Your answer is to be every line of the material that includes the string "released".

Exercise material -
++++++++++
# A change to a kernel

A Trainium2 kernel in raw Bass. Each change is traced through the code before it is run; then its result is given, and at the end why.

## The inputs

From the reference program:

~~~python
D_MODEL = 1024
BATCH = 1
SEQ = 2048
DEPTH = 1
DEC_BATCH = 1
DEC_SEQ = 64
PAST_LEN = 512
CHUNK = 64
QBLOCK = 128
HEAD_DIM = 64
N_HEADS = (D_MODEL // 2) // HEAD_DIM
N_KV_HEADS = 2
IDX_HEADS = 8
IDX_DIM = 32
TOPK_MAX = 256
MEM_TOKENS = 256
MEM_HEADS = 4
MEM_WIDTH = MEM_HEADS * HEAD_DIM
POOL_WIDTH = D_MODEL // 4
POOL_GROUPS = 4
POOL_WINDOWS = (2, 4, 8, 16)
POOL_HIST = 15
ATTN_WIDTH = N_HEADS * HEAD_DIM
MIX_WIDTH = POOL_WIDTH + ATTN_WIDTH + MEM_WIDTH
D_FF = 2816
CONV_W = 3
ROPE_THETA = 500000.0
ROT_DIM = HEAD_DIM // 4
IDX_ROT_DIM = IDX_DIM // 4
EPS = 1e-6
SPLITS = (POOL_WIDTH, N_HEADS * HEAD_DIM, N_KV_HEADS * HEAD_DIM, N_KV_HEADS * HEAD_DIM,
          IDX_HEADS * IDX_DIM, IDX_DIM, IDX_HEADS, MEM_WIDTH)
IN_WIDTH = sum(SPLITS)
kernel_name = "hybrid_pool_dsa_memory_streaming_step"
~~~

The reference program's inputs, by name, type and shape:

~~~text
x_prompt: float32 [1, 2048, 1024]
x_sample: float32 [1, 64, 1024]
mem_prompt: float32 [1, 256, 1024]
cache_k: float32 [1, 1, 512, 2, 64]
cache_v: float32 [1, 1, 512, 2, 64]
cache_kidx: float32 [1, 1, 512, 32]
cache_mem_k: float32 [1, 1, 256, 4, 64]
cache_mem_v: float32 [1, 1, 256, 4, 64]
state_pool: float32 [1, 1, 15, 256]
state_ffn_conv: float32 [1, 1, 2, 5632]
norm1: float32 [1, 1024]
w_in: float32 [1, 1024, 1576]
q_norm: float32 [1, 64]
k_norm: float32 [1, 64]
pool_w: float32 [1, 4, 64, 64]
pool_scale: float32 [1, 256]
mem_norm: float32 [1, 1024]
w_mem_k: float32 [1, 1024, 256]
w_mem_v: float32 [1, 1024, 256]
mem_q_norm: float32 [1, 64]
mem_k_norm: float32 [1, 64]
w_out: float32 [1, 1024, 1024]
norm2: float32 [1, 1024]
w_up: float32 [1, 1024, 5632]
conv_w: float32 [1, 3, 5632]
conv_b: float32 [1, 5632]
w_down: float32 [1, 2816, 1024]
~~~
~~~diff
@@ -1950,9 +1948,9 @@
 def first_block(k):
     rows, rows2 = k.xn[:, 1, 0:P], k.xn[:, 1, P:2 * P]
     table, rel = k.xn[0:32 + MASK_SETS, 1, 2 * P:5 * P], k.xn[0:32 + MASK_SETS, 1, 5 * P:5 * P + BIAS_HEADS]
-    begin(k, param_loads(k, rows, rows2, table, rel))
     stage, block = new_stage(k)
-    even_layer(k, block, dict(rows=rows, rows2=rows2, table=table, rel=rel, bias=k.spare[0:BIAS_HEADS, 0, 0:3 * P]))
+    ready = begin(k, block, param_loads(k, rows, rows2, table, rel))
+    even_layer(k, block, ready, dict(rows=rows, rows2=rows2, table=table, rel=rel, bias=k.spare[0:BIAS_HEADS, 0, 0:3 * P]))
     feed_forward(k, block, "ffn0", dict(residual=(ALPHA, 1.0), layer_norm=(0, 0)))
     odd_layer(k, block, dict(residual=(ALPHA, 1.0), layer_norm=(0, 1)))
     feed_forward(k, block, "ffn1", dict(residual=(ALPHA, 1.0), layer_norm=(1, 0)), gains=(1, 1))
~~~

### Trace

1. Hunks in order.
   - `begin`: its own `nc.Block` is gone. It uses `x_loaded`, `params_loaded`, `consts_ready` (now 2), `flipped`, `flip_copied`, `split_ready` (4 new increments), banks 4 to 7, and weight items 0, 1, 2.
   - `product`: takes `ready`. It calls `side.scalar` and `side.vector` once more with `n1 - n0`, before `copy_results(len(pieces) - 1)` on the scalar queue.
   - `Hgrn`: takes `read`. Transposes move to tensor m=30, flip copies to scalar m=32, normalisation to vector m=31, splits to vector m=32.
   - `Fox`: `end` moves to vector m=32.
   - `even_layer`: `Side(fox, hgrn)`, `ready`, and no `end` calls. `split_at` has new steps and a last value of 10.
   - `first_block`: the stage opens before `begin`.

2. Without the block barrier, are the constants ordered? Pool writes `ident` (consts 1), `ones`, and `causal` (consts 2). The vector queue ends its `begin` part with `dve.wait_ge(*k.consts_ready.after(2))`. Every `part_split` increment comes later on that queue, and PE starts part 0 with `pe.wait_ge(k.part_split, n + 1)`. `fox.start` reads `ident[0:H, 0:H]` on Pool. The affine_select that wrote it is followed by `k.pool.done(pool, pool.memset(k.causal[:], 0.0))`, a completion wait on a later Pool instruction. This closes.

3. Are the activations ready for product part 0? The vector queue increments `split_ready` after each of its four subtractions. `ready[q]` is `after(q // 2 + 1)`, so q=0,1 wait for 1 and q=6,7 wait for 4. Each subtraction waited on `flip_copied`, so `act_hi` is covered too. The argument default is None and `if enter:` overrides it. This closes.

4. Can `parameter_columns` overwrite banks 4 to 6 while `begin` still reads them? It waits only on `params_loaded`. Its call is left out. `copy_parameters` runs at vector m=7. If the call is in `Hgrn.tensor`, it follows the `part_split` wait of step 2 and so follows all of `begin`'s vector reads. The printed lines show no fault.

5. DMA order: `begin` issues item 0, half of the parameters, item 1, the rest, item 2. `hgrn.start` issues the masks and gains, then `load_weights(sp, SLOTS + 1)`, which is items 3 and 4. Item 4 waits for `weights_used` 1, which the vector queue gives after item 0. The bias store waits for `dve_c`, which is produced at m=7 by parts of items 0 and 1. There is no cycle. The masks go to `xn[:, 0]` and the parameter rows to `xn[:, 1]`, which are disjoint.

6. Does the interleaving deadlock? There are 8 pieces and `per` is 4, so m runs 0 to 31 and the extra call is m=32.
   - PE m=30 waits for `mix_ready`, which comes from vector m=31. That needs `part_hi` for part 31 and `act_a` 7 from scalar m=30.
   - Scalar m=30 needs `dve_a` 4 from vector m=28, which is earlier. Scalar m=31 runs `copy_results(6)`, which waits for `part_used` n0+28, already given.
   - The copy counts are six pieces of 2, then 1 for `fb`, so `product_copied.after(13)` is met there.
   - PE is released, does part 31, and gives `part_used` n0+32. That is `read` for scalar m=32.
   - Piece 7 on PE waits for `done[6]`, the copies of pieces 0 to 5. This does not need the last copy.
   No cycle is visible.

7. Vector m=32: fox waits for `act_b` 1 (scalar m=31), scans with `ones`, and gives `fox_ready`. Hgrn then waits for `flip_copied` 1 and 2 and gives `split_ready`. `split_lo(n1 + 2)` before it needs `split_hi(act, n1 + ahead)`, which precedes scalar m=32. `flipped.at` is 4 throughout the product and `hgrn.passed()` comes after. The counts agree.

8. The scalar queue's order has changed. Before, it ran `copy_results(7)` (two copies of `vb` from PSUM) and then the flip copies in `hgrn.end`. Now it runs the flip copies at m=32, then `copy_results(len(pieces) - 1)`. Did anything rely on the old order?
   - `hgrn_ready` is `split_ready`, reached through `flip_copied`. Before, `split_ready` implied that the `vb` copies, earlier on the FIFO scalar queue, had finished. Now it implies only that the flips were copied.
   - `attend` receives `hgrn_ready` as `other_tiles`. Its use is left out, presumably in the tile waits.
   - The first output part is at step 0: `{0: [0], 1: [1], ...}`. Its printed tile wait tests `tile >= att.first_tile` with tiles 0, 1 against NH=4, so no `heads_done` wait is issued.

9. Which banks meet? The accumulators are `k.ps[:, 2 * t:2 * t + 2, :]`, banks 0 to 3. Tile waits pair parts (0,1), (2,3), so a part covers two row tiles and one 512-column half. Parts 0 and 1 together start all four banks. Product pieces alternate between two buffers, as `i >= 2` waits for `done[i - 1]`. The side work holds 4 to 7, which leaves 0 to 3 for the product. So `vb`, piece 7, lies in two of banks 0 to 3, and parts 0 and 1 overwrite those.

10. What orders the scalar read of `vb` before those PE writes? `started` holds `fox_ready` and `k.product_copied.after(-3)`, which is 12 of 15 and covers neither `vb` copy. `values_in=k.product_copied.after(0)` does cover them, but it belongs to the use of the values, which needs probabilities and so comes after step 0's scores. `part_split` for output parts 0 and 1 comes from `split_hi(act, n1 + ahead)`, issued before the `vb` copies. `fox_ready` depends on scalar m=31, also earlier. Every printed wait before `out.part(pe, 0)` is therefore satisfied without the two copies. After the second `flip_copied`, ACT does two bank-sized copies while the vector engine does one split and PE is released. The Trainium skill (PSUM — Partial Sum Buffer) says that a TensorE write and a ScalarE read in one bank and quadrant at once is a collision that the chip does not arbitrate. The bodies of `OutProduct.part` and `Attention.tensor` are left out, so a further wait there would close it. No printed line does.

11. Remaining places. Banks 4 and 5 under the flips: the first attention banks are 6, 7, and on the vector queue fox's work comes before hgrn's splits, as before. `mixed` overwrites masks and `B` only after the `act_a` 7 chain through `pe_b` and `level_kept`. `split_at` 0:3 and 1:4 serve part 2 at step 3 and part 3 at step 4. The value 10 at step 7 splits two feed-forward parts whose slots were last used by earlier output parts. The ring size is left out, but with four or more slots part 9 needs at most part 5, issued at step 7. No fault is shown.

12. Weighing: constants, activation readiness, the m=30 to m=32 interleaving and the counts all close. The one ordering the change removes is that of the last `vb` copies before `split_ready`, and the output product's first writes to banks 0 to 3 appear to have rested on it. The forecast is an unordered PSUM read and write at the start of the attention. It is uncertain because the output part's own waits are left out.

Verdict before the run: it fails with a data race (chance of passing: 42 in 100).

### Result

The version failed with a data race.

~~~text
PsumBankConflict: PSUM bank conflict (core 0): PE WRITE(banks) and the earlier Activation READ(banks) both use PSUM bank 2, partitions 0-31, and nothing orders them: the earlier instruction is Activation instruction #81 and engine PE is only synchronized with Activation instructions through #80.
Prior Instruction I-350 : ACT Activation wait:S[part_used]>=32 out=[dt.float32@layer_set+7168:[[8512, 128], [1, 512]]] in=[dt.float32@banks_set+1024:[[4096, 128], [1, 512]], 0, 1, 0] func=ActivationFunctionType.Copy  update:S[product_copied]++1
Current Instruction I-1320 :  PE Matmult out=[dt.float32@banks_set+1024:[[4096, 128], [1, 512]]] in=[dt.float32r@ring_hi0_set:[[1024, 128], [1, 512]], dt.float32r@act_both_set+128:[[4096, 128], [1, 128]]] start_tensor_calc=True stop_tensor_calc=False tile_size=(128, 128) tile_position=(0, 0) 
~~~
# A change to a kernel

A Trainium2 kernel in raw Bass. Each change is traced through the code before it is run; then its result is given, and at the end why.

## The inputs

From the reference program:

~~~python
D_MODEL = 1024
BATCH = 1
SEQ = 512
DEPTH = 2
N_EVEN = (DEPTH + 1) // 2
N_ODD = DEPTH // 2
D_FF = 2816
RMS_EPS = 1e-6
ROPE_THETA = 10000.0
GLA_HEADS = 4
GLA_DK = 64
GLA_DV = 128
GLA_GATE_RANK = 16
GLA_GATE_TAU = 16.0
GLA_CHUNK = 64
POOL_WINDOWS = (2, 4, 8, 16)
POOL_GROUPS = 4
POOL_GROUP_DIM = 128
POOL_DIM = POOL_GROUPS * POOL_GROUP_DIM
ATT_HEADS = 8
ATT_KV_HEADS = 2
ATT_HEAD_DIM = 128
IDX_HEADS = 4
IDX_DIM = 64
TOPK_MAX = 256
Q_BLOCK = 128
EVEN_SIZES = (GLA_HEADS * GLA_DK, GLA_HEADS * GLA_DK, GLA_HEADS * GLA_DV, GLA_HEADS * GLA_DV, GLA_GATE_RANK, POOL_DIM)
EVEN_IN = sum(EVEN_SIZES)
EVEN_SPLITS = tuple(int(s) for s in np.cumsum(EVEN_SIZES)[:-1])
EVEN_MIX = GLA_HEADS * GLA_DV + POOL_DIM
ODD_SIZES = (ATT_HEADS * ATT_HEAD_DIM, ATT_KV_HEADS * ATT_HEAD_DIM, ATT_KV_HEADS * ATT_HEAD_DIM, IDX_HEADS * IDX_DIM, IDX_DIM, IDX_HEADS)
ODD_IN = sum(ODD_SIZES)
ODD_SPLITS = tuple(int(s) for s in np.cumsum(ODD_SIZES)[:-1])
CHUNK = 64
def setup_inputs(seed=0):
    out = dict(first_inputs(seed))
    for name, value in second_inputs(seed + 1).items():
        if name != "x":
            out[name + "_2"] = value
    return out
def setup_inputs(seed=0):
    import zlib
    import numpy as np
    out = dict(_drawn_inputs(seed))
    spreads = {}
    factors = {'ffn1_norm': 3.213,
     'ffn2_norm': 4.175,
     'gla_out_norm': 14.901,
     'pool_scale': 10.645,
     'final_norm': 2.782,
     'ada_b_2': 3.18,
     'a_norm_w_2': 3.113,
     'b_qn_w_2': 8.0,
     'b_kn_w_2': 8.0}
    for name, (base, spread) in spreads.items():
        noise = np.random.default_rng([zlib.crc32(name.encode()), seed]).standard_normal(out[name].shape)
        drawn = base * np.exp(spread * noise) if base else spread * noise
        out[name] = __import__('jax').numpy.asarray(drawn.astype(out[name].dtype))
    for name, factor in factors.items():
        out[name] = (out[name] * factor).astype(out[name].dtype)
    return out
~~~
++++++++++
Exercise output -
   - PE is released, does part 31, and gives `part_used` n0+32. That is `read` for scalar m=32.
10. What orders the scalar read of `vb` before those PE writes? `started` holds `fox_ready` and `k.product_copied.after(-3)`, which is 12 of 15 and covers neither `vb` copy. `values_in=k.product_copied.after(0)` does cover them, but it belongs to the use of the values, which needs probabilities and so comes after step 0's scores. `part_split` for output parts 0 and 1 comes from `split_hi(act, n1 + ahead)`, issued before the `vb` copies. `fox_ready` depends on scalar m=31, also earlier. Every printed wait before `out.part(pe, 0)` is therefore satisfied without the two copies. After the second `flip_copied`, ACT does two bank-sized copies while the vector engine does one split and PE is released. The Trainium skill (PSUM — Partial Sum Buffer) says that a TensorE write and a ScalarE read in one bank and quadrant at once is a collision that the chip does not arbitrate. The bodies of `OutProduct.part` and `Attention.tensor` are left out, so a further wait there would close it. No printed line does.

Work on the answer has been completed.